--- TASK TO CARRY OUT ---
Lift out, unaltered, the lines of the material below between the line holding "12. Could another" and the line holding "Prior Instruction I-2565", counting both.

--- EXTRACTED RECORDS ---
┄┄┄┄┄┄┄┄┄┄

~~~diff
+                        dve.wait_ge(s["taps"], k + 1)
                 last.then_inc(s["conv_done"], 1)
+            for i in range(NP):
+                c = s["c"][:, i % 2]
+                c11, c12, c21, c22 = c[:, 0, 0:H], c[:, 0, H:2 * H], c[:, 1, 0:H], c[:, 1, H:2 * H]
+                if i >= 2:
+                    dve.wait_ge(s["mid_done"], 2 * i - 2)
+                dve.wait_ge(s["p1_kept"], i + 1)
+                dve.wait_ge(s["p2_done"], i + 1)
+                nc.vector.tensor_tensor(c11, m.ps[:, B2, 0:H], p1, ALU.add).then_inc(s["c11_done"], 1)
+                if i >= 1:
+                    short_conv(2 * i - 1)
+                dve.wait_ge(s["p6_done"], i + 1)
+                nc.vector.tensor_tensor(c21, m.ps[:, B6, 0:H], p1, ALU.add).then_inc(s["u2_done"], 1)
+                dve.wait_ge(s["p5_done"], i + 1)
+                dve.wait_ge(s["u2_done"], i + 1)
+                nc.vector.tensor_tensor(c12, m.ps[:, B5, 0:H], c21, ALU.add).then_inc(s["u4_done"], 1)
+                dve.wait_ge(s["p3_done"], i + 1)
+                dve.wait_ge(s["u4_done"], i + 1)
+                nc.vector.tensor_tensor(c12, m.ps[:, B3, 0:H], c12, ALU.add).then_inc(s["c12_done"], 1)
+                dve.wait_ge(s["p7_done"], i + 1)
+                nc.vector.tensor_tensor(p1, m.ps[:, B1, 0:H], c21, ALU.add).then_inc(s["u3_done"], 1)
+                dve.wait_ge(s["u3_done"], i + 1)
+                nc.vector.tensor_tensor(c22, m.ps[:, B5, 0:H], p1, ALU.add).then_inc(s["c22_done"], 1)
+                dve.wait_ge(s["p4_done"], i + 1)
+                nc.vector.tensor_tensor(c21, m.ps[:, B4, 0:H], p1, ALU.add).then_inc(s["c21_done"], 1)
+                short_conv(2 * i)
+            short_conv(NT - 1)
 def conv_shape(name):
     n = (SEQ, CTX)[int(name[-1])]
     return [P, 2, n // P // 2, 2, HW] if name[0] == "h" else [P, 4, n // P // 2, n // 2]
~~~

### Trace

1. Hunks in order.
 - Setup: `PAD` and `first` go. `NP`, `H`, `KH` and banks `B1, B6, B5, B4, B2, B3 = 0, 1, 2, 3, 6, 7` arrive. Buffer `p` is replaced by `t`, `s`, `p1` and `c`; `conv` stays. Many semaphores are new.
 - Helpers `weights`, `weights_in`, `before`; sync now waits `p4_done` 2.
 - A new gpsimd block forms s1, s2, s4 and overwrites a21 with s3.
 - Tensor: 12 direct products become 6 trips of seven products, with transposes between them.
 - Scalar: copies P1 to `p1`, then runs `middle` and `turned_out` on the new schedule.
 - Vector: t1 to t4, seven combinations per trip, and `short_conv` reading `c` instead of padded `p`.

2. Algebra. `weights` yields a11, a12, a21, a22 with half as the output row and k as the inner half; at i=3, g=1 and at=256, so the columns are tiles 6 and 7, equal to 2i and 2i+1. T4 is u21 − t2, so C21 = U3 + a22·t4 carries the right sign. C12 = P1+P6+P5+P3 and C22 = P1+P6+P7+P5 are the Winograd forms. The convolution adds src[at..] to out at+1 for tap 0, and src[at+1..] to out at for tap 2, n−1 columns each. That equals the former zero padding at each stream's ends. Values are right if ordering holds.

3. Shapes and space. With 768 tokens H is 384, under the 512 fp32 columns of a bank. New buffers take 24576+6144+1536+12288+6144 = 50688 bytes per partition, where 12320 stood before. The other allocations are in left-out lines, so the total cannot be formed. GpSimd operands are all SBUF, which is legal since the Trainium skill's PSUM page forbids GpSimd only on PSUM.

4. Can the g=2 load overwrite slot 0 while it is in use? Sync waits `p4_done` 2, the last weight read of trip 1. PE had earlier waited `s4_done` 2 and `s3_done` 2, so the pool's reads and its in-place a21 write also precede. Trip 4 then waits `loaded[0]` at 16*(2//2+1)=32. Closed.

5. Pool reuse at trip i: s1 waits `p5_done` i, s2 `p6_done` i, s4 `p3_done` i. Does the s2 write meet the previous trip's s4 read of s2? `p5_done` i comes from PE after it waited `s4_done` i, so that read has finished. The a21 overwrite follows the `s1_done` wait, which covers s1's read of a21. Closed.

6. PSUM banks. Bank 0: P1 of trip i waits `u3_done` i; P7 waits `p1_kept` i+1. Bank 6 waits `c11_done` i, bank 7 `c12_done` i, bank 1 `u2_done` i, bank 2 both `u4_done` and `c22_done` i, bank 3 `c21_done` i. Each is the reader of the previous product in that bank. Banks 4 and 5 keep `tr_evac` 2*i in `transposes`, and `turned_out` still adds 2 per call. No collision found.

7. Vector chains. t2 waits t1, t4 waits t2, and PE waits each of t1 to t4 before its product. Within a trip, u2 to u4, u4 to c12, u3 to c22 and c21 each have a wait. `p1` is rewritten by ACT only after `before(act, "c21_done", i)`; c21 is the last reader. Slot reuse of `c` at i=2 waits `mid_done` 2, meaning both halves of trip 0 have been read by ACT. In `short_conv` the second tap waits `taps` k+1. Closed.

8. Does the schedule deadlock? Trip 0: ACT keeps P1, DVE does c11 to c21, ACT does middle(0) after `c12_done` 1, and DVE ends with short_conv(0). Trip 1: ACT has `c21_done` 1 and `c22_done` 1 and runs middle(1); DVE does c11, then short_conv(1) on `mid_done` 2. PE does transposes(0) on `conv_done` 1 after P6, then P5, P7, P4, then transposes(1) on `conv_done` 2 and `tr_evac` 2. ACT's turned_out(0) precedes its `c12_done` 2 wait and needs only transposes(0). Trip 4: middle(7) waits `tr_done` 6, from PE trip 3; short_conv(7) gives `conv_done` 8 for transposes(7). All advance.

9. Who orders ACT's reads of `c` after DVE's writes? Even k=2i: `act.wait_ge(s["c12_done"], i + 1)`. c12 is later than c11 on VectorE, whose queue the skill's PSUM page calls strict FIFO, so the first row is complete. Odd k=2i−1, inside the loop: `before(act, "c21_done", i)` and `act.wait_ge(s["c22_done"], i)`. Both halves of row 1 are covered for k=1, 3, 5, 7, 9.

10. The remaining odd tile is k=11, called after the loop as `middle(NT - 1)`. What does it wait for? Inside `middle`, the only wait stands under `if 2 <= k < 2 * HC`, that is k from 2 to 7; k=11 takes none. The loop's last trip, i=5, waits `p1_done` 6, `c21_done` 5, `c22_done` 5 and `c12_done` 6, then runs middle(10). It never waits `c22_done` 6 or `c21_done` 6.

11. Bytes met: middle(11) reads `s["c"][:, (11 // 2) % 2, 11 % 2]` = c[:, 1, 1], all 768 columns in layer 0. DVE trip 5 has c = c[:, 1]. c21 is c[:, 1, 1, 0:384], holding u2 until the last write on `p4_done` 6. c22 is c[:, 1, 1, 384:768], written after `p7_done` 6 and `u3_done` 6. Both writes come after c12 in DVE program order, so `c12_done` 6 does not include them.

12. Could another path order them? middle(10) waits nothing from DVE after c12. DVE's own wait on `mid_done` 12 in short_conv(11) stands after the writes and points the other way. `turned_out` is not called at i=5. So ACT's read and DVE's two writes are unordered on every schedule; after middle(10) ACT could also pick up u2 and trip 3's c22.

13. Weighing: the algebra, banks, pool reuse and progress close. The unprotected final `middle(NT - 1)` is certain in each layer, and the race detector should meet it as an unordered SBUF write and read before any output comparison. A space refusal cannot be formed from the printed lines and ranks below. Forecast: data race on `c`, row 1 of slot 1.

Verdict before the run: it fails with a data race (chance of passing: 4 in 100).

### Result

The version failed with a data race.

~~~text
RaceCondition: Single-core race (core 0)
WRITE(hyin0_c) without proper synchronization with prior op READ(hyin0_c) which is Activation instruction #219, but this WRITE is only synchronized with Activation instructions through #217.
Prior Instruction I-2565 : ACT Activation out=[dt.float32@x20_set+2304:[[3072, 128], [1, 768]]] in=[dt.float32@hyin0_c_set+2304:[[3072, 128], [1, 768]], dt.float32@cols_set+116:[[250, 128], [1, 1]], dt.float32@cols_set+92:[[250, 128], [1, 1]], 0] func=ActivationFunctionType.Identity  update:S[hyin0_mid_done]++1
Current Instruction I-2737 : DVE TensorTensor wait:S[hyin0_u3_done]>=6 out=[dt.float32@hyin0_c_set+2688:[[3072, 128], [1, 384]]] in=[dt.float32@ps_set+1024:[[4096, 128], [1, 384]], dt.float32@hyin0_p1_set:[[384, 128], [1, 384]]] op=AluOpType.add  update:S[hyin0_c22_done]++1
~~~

┄┄┄┄┄┄┄┄┄┄

--- TASK OUTPUT ---
12. Could another path order them? middle(10) waits nothing from DVE after c12. DVE's own wait on `mid_done` 12 in short_conv(11) stands after the writes and points the other way. `turned_out` is not called at i=5. So ACT's read and DVE's two writes are unordered on every schedule; after middle(10) ACT could also pick up u2 and trip 3's c22.

13. Weighing: the algebra, banks, pool reuse and progress close. The unprotected final `middle(NT - 1)` is certain in each layer, and the race detector should meet it as an unordered SBUF write and read before any output comparison. A space refusal cannot be formed from the printed lines and ranks below. Forecast: data race on `c`, row 1 of slot 1.

Verdict before the run: it fails with a data race (chance of passing: 4 in 100).

### Result

The version failed with a data race.

~~~text
RaceCondition: Single-core race (core 0)
WRITE(hyin0_c) without proper synchronization with prior op READ(hyin0_c) which is Activation instruction #219, but this WRITE is only synchronized with Activation instructions through #217.
Prior Instruction I-2565 : ACT Activation out=[dt.float32@x20_set+2304:[[3072, 128], [1, 768]]] in=[dt.float32@hyin0_c_set+2304:[[3072, 128], [1, 768]], dt.float32@cols_set+116:[[250, 128], [1, 1]], dt.float32@cols_set+92:[[250, 128], [1, 1]], 0] func=ActivationFunctionType.Identity  update:S[hyin0_mid_done]++1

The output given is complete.